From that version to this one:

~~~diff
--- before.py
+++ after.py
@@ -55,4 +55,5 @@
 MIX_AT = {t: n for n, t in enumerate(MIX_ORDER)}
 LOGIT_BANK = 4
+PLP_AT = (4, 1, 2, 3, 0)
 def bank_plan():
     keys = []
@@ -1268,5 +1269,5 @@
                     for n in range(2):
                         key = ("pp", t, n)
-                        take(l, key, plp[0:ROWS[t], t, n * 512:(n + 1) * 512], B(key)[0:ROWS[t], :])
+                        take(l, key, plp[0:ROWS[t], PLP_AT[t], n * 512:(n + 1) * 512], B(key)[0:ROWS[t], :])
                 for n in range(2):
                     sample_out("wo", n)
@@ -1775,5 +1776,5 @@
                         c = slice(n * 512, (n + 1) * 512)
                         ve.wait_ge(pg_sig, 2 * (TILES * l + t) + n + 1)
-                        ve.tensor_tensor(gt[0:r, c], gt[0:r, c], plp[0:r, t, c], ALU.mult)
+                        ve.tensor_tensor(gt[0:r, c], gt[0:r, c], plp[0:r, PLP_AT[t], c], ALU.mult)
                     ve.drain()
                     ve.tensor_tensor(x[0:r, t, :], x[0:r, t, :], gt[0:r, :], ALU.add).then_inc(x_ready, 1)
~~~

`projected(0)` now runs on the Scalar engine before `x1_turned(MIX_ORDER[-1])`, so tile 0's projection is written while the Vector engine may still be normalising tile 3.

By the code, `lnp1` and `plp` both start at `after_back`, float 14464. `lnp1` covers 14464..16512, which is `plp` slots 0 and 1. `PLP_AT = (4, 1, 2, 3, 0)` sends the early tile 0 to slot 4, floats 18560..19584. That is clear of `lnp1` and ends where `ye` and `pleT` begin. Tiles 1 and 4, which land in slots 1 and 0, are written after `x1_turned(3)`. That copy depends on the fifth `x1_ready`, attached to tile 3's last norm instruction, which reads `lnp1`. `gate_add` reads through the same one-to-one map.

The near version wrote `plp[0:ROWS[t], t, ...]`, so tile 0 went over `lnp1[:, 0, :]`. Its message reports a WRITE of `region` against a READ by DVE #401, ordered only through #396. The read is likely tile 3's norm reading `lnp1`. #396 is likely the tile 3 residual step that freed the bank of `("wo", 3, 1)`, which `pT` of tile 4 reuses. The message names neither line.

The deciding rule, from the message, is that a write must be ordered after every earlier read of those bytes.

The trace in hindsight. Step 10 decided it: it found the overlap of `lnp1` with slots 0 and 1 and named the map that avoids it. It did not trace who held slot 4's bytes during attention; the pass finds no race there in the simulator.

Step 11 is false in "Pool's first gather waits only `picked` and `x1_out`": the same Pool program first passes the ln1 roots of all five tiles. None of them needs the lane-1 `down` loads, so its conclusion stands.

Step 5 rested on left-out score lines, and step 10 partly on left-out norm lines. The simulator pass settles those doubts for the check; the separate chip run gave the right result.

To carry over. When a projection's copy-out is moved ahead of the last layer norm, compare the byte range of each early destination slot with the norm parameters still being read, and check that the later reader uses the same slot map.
━━━━━━
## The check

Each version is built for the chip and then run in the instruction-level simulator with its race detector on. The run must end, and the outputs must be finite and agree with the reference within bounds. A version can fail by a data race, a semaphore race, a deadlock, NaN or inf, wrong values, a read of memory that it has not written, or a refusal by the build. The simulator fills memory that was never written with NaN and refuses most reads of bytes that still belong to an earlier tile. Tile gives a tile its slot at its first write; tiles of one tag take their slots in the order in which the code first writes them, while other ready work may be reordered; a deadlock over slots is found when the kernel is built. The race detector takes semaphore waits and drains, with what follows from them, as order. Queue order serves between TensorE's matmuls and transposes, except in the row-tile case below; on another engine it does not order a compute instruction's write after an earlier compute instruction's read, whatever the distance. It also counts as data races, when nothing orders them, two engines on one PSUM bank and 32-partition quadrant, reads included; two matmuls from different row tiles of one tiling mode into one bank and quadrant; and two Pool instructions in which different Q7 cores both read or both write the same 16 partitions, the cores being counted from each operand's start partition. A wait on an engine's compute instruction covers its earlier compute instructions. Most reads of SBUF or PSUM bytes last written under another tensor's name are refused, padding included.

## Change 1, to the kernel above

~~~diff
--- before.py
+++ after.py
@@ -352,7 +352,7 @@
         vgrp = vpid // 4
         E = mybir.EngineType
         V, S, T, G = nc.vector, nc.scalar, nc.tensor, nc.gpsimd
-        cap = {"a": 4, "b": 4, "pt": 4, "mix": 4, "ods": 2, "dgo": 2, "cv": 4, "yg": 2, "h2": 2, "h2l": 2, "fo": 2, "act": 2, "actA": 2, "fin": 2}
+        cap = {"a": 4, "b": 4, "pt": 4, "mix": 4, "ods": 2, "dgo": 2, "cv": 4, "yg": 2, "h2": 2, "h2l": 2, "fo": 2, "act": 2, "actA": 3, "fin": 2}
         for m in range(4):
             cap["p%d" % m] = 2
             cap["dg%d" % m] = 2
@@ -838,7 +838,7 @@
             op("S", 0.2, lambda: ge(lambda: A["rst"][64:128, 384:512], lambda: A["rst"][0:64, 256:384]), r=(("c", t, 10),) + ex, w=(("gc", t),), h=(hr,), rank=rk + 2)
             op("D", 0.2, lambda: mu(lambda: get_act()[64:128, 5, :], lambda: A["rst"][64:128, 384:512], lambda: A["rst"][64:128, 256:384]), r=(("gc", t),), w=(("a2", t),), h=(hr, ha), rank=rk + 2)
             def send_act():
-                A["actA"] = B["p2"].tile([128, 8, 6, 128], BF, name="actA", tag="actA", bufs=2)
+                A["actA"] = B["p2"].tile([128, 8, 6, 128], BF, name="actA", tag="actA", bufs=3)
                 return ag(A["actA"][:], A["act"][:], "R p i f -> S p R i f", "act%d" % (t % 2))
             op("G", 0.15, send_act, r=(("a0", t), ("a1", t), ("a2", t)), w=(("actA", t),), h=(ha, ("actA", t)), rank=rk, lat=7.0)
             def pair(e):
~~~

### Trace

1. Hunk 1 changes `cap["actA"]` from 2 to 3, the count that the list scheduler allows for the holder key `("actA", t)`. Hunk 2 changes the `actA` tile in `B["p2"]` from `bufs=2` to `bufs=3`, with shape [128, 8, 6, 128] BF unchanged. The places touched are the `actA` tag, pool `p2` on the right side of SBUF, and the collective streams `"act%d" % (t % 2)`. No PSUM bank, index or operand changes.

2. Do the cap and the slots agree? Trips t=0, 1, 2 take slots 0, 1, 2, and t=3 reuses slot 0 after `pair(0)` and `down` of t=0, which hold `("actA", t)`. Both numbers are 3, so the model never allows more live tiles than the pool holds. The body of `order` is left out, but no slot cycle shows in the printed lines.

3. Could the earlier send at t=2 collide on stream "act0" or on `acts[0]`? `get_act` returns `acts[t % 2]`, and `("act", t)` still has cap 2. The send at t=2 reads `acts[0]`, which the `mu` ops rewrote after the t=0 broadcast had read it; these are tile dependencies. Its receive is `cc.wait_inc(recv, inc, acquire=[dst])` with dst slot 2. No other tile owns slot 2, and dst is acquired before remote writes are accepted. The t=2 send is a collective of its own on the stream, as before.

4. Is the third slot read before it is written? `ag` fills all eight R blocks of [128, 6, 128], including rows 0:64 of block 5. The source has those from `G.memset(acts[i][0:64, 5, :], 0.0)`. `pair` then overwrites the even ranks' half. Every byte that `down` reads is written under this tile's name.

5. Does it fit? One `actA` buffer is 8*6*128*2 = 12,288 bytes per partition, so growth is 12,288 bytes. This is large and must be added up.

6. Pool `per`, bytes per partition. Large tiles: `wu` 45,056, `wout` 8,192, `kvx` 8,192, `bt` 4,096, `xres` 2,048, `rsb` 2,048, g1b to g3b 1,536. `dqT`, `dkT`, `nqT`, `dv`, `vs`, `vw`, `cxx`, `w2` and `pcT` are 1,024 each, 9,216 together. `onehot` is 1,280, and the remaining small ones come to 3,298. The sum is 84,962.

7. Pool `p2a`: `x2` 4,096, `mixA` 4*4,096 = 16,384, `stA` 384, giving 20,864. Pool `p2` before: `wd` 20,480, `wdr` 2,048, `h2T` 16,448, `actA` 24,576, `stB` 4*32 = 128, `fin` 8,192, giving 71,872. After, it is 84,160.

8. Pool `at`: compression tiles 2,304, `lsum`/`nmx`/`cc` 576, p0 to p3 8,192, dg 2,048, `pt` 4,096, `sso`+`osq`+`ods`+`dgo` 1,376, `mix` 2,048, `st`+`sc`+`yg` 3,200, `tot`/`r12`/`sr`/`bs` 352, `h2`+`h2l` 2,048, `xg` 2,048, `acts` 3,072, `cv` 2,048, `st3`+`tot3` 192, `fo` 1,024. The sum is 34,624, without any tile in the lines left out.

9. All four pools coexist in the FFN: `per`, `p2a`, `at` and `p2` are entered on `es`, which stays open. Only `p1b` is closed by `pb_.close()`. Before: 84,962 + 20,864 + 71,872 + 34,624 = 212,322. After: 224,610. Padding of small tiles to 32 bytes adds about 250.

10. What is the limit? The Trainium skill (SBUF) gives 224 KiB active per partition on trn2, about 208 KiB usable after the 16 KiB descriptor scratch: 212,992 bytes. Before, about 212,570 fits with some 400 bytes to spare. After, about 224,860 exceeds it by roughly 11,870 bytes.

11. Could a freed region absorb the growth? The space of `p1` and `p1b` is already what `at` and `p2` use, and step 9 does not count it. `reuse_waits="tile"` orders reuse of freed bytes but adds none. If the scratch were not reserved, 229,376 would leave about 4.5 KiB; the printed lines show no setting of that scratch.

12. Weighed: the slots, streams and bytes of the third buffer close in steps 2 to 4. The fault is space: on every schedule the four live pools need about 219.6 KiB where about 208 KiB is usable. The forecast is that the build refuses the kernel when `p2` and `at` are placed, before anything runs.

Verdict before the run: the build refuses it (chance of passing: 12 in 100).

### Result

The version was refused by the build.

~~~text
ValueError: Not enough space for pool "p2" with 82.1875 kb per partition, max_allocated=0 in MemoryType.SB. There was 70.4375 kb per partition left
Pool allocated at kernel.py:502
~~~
━━━━━━
Retype exactly the lines of the data above that fall between the line with "gt[0:r, :], ALU.add).then_inc(x_ready, 1)" and the line with "normalising tile 3.", inclusive, and add nothing.

◆ COMPLETED EXERCISE
                     ve.tensor_tensor(x[0:r, t, :], x[0:r, t, :], gt[0:r, :], ALU.add).then_inc(x_ready, 1)
~~~

`projected(0)` now runs on the Scalar engine before `x1_turned(MIX_ORDER[-1])`, so tile 0's projection is written while the Vector engine may still be normalising tile 3.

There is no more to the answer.